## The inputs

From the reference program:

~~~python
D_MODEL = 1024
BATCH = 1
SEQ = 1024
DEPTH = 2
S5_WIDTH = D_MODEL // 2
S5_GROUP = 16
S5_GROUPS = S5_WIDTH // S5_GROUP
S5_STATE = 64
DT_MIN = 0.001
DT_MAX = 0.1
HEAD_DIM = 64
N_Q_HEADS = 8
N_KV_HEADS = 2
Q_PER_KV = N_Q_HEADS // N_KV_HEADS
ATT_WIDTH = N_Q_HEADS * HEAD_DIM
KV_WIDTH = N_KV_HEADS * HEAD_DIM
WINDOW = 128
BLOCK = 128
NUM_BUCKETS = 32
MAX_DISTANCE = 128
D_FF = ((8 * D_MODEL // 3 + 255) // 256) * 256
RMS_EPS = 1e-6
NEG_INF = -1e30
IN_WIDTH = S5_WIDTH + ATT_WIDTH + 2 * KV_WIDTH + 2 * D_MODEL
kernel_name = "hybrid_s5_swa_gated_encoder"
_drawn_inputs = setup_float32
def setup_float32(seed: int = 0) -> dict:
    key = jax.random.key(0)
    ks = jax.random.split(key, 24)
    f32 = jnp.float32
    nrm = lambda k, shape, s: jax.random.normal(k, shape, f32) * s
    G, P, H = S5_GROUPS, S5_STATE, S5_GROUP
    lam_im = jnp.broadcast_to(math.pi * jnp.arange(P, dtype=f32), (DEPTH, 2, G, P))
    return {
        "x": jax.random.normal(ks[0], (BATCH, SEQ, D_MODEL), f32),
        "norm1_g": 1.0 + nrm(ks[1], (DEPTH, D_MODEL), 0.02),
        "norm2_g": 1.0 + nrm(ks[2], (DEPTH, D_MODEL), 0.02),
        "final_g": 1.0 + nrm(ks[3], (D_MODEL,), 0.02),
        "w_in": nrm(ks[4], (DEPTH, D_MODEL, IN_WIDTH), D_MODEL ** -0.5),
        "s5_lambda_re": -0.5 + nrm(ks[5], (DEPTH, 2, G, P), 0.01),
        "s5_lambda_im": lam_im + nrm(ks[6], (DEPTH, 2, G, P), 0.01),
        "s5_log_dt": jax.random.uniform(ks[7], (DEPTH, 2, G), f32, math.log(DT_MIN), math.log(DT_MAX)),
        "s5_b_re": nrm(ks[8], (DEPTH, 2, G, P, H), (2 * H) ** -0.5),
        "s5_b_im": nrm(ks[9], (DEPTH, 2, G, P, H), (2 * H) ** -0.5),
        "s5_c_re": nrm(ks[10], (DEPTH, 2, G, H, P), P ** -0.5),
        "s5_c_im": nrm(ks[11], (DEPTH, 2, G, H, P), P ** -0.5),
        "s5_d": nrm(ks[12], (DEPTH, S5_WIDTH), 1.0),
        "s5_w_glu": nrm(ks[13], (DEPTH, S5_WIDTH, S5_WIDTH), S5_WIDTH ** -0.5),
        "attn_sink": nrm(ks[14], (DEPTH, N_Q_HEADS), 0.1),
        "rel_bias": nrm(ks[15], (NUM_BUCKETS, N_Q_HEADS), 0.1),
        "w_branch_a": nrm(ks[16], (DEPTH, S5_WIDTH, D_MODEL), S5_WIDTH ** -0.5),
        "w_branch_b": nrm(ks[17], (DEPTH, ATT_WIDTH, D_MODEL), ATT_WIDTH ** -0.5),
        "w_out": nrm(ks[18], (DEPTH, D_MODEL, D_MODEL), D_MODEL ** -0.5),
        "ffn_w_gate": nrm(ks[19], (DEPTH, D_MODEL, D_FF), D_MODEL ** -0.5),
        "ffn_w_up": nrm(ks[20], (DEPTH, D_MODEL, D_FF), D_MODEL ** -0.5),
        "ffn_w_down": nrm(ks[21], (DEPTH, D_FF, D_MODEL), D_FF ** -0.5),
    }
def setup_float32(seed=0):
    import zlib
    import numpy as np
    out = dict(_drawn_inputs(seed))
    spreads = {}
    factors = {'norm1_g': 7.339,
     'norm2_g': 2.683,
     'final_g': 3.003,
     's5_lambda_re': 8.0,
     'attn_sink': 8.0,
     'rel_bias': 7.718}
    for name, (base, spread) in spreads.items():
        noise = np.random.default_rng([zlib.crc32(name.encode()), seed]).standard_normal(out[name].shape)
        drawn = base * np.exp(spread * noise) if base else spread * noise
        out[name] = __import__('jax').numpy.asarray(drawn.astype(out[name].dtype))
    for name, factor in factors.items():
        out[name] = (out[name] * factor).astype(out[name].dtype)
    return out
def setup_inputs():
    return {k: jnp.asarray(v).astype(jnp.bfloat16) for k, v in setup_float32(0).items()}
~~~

§

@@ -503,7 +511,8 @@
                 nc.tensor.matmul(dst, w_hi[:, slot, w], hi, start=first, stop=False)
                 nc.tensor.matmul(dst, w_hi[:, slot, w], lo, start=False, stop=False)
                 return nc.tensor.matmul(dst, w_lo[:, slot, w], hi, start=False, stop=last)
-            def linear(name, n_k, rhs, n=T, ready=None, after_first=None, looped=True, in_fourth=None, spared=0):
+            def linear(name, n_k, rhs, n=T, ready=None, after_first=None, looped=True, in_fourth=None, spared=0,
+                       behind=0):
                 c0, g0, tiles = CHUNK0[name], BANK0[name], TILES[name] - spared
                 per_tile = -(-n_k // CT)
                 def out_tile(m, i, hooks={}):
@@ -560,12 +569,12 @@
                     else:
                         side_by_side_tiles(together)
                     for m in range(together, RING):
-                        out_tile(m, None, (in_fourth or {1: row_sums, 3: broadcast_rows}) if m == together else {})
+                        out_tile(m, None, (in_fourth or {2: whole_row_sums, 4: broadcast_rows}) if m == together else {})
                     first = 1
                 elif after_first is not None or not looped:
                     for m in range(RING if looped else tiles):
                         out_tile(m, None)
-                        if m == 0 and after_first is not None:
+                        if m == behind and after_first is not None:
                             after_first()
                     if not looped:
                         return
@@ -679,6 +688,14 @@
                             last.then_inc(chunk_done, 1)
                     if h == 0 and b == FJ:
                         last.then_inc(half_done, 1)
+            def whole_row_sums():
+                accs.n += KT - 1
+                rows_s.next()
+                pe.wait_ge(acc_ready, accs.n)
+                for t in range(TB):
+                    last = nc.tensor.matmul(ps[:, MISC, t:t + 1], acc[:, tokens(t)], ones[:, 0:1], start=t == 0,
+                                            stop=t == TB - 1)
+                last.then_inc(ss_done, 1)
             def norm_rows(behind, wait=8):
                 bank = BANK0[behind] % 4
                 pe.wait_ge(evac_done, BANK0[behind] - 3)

§

» EXERCISE INSTRUCTIONS: Every line that contains the string "slot" should be returned from the data.

» YOUR SOLUTION:
                 nc.tensor.matmul(dst, w_hi[:, slot, w], hi, start=first, stop=False)
                 nc.tensor.matmul(dst, w_hi[:, slot, w], lo, start=False, stop=False)
                 return nc.tensor.matmul(dst, w_lo[:, slot, w], hi, start=False, stop=last)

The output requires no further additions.